## Material provided
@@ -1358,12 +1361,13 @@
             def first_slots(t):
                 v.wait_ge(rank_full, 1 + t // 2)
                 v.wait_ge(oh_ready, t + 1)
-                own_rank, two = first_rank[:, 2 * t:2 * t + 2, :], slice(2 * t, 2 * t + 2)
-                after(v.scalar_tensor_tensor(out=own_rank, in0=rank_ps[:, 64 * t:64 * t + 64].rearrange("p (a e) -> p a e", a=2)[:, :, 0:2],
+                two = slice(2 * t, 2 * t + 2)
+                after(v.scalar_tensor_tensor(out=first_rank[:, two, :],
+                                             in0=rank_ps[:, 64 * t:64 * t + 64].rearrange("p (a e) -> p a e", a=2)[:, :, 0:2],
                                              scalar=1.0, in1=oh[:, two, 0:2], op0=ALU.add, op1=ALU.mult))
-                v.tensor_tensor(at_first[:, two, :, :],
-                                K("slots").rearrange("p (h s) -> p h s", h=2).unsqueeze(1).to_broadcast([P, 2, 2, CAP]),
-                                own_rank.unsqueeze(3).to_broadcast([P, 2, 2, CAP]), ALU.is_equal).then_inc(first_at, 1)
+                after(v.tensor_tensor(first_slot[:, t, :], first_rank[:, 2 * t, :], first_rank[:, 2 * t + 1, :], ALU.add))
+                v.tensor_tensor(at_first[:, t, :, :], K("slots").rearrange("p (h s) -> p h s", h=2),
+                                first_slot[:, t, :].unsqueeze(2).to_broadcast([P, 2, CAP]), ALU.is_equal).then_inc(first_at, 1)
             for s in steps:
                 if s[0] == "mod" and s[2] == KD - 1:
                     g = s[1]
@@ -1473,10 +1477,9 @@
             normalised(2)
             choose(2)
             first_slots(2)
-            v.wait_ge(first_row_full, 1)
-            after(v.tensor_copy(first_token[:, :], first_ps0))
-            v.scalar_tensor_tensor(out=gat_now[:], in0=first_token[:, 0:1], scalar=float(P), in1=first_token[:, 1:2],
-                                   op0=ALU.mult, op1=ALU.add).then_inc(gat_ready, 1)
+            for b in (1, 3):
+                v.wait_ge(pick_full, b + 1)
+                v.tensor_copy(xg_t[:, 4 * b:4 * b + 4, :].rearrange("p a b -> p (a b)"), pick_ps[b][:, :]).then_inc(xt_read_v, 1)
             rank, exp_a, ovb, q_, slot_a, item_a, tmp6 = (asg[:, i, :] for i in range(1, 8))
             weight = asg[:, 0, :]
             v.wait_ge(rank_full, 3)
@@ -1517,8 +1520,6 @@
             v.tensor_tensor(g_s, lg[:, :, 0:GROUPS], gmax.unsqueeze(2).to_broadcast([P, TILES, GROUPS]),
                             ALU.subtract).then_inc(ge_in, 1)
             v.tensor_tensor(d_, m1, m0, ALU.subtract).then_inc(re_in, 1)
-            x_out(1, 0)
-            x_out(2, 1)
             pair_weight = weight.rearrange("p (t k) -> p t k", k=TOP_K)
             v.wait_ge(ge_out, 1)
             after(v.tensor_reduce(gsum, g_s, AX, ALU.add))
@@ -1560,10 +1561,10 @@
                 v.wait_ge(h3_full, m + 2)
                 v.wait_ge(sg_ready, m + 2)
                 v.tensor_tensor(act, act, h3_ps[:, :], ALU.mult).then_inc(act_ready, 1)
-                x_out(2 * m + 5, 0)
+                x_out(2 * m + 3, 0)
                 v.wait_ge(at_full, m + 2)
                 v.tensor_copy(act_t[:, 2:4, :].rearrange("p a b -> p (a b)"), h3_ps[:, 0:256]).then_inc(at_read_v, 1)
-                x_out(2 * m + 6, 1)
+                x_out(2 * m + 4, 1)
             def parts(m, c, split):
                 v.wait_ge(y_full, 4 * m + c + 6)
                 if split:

## Your objective
Retype the lines above without alteration. The first is the one containing "x_out(2 * m + 6, 1)", and the last is the final line of the data.

## The answer
-                x_out(2 * m + 6, 1)
+                x_out(2 * m + 4, 1)
             def parts(m, c, split):
                 v.wait_ge(y_full, 4 * m + c + 6)
                 if split:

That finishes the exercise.